* [TASK PROMPT]:
Every line from the one containing "waits off 2." to the one containing "Pool is done." in the records below, both included, must be set down exactly, and no other line.

BEGIN

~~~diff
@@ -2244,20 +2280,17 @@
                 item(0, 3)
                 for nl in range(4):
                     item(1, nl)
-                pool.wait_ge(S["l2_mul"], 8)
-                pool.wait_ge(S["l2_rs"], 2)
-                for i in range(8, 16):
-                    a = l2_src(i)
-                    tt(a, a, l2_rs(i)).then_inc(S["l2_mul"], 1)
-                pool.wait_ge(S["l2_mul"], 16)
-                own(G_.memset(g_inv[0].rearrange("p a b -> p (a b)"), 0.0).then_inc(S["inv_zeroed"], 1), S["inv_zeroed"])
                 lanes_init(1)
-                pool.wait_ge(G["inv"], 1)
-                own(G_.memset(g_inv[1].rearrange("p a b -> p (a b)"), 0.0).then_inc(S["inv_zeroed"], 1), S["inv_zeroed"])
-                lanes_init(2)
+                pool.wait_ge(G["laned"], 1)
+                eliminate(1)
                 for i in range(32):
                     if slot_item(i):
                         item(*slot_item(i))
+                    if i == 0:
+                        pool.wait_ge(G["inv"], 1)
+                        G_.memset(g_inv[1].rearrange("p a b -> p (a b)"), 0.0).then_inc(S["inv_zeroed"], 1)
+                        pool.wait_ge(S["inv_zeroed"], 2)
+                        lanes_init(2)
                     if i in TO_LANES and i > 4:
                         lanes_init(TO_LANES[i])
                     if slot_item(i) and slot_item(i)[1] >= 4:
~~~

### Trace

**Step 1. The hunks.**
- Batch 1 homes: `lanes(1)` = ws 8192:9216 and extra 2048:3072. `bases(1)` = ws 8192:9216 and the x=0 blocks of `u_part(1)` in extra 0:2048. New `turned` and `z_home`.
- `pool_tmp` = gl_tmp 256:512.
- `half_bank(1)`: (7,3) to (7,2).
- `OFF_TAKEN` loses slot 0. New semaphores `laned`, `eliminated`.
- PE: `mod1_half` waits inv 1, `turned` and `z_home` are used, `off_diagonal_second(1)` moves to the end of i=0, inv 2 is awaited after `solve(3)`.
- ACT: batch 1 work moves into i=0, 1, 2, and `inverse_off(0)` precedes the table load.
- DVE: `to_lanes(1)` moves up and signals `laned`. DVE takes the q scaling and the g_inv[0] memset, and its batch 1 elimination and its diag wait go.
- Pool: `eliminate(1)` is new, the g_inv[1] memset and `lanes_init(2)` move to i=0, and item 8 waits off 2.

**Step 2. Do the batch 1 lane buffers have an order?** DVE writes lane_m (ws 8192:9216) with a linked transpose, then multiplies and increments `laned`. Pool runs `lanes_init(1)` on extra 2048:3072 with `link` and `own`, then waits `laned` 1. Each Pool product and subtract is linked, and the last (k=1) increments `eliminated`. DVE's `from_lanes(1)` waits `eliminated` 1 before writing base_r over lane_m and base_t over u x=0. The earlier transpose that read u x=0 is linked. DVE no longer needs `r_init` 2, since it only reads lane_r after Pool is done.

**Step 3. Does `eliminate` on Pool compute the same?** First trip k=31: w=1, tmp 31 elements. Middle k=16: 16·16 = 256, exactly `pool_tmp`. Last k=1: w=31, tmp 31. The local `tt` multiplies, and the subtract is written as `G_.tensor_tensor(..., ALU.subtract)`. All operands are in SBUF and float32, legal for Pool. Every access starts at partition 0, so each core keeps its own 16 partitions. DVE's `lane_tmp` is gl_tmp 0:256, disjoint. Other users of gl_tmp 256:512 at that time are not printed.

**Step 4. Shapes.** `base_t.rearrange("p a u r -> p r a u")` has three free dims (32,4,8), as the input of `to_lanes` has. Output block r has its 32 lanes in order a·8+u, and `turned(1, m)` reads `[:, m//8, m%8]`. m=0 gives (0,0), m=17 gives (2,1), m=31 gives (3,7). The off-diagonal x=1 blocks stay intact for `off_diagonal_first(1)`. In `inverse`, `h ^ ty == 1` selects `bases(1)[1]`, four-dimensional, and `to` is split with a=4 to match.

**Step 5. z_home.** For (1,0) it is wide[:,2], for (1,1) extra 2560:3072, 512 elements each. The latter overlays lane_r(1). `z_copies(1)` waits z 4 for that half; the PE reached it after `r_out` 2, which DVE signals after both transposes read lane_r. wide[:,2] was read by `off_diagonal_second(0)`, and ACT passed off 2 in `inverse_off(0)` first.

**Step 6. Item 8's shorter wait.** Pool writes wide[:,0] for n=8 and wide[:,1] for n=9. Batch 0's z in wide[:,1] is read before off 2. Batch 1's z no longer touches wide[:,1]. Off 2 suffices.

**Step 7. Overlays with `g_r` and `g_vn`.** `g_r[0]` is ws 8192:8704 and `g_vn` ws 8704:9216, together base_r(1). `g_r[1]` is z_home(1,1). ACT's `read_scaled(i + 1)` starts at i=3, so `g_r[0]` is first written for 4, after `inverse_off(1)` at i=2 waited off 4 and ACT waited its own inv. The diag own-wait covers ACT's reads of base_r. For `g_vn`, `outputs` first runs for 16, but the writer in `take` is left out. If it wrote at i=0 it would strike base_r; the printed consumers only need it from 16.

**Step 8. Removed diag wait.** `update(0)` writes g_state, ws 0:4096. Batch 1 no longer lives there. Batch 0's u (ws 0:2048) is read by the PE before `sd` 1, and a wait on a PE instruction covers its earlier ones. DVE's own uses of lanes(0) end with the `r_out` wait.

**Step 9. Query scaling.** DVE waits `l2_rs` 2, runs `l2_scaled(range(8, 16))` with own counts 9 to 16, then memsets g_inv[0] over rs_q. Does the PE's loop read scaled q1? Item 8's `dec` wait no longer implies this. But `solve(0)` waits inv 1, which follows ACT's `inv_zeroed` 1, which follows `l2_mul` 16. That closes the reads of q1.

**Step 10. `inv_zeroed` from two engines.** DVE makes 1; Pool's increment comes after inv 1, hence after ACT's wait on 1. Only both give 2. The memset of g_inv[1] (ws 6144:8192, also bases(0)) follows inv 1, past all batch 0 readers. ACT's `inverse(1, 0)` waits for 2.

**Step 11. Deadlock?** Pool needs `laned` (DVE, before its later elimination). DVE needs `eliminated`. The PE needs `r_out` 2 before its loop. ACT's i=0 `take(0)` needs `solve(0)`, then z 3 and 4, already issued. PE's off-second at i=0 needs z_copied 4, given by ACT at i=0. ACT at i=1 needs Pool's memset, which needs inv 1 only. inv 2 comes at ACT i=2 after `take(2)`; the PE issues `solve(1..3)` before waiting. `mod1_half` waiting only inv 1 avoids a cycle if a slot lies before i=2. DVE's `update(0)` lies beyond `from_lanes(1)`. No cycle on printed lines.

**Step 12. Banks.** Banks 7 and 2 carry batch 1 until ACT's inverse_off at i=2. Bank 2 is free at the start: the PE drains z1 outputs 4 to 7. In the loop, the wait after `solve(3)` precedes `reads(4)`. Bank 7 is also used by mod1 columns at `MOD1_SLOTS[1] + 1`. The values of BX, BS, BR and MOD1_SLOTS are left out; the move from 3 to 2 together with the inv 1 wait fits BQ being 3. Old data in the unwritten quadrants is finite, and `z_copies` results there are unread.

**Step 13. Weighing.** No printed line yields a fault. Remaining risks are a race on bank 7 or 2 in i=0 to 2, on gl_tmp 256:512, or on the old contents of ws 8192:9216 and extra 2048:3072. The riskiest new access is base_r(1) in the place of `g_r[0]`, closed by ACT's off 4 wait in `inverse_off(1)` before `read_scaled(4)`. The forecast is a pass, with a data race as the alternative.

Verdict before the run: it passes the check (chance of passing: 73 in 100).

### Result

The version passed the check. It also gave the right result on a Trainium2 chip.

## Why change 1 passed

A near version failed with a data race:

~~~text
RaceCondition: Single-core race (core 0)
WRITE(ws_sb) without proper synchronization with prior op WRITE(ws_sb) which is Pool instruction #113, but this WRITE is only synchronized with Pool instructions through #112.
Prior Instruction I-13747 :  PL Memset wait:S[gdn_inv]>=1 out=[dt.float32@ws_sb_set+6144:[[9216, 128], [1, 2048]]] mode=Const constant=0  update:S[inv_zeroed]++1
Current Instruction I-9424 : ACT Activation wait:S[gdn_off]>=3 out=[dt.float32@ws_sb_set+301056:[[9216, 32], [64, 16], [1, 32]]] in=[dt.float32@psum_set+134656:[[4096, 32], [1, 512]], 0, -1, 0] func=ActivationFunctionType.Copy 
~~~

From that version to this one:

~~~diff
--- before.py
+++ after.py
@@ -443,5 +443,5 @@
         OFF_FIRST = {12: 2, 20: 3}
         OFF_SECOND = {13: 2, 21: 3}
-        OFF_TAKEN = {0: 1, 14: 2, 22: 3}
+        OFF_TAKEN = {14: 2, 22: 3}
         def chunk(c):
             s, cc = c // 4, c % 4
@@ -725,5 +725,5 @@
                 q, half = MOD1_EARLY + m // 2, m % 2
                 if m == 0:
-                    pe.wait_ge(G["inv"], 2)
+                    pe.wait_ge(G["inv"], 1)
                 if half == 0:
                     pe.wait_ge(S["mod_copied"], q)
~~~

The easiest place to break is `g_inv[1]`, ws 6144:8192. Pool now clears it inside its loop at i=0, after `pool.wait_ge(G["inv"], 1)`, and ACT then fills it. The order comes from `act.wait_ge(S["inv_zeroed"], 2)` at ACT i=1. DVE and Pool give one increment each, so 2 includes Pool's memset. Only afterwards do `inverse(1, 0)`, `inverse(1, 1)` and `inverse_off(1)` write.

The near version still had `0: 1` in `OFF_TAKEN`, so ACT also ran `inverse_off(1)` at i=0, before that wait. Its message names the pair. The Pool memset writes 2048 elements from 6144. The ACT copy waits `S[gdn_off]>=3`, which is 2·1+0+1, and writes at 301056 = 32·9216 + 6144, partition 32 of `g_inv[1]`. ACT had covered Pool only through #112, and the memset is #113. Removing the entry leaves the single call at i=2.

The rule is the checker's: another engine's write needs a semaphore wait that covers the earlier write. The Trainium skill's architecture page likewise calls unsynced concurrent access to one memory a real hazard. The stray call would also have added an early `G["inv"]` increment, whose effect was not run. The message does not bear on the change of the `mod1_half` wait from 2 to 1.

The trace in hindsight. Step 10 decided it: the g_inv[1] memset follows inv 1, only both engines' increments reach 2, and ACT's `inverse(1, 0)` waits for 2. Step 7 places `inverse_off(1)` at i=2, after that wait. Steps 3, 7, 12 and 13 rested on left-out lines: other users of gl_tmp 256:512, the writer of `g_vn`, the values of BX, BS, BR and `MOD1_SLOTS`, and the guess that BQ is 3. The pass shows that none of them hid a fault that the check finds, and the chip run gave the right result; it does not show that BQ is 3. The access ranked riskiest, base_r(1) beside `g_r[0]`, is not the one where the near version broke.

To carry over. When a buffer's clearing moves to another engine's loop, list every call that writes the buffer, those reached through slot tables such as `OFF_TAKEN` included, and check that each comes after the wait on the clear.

END
BEGIN

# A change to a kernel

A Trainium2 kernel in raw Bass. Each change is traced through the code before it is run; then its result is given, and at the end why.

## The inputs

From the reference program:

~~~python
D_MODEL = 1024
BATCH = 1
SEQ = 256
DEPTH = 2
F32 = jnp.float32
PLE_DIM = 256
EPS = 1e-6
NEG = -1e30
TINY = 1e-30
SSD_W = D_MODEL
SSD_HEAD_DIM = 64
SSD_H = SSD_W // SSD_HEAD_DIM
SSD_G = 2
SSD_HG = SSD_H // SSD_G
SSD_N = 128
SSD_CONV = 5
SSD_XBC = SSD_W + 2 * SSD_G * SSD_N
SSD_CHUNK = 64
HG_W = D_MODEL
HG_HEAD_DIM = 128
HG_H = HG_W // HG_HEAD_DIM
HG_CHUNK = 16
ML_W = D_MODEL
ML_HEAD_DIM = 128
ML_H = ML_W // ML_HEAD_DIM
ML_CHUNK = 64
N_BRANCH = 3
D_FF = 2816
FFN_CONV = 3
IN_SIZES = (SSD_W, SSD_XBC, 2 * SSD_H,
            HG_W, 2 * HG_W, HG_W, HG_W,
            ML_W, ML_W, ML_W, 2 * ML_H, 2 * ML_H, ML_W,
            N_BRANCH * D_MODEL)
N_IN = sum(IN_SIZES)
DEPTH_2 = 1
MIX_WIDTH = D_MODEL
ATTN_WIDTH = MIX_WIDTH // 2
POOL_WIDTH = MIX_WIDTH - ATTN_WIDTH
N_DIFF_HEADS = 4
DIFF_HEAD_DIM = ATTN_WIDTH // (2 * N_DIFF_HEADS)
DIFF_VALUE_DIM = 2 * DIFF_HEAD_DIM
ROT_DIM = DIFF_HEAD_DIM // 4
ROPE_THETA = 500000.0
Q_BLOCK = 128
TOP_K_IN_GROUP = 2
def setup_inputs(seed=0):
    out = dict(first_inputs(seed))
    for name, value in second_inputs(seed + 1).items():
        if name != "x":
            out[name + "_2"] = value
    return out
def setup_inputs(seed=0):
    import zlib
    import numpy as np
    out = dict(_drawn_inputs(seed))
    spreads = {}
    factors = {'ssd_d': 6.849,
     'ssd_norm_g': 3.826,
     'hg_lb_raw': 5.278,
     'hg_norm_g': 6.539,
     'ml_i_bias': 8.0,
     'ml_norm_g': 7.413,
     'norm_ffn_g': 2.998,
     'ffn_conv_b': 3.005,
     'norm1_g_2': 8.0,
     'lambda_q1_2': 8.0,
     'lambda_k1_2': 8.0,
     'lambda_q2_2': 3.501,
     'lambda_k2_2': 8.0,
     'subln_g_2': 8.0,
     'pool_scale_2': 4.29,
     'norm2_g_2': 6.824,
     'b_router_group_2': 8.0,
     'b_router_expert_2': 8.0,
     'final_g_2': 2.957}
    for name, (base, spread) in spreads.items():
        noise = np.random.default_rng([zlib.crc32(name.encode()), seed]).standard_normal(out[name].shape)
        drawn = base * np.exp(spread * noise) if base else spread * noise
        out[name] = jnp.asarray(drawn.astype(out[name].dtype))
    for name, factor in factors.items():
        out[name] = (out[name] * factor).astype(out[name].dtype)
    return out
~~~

END
BEGIN

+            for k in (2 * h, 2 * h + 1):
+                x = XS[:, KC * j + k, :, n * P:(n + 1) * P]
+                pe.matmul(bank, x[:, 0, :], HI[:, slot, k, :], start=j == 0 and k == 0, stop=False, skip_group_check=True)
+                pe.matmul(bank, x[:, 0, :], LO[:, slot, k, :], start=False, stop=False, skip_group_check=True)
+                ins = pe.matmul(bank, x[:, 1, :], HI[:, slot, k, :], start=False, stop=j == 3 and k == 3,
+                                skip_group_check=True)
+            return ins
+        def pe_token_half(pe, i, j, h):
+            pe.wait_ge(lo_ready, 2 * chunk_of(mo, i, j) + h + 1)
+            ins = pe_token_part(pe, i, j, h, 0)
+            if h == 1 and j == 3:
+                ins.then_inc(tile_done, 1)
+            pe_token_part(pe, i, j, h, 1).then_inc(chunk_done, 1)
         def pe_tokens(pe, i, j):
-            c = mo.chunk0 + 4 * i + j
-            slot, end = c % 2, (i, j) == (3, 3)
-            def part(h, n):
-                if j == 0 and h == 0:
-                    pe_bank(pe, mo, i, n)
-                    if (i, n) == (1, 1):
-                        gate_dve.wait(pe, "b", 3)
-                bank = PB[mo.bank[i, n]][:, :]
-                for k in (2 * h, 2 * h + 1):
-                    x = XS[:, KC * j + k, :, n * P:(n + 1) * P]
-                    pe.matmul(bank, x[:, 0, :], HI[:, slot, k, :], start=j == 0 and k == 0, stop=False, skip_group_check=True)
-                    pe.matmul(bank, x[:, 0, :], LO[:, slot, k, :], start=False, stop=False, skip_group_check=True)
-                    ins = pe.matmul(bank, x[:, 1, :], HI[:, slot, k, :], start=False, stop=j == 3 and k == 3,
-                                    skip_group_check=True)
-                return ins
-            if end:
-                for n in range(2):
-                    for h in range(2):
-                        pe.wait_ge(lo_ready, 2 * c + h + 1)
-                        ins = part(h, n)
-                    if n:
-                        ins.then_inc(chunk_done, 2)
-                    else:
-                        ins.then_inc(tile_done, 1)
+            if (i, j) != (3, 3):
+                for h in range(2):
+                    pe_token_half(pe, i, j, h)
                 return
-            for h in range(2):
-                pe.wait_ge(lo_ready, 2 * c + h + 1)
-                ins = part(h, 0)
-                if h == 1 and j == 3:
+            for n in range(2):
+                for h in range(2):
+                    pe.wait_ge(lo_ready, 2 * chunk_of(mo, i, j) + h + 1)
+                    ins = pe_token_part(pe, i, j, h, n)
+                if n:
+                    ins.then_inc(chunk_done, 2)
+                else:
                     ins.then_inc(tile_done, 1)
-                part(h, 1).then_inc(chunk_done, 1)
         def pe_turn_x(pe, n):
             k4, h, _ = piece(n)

END

* [RESPONSE BELOW]:
- Pool: `eliminate(1)` is new, the g_inv[1] memset and `lanes_init(2)` move to i=0, and item 8 waits off 2.

**Step 2. Do the batch 1 lane buffers have an order?** DVE writes lane_m (ws 8192:9216) with a linked transpose, then multiplies and increments `laned`. Pool runs `lanes_init(1)` on extra 2048:3072 with `link` and `own`, then waits `laned` 1. Each Pool product and subtract is linked, and the last (k=1) increments `eliminated`. DVE's `from_lanes(1)` waits `eliminated` 1 before writing base_r over lane_m and base_t over u x=0. The earlier transpose that read u x=0 is linked. DVE no longer needs `r_init` 2, since it only reads lane_r after Pool is done.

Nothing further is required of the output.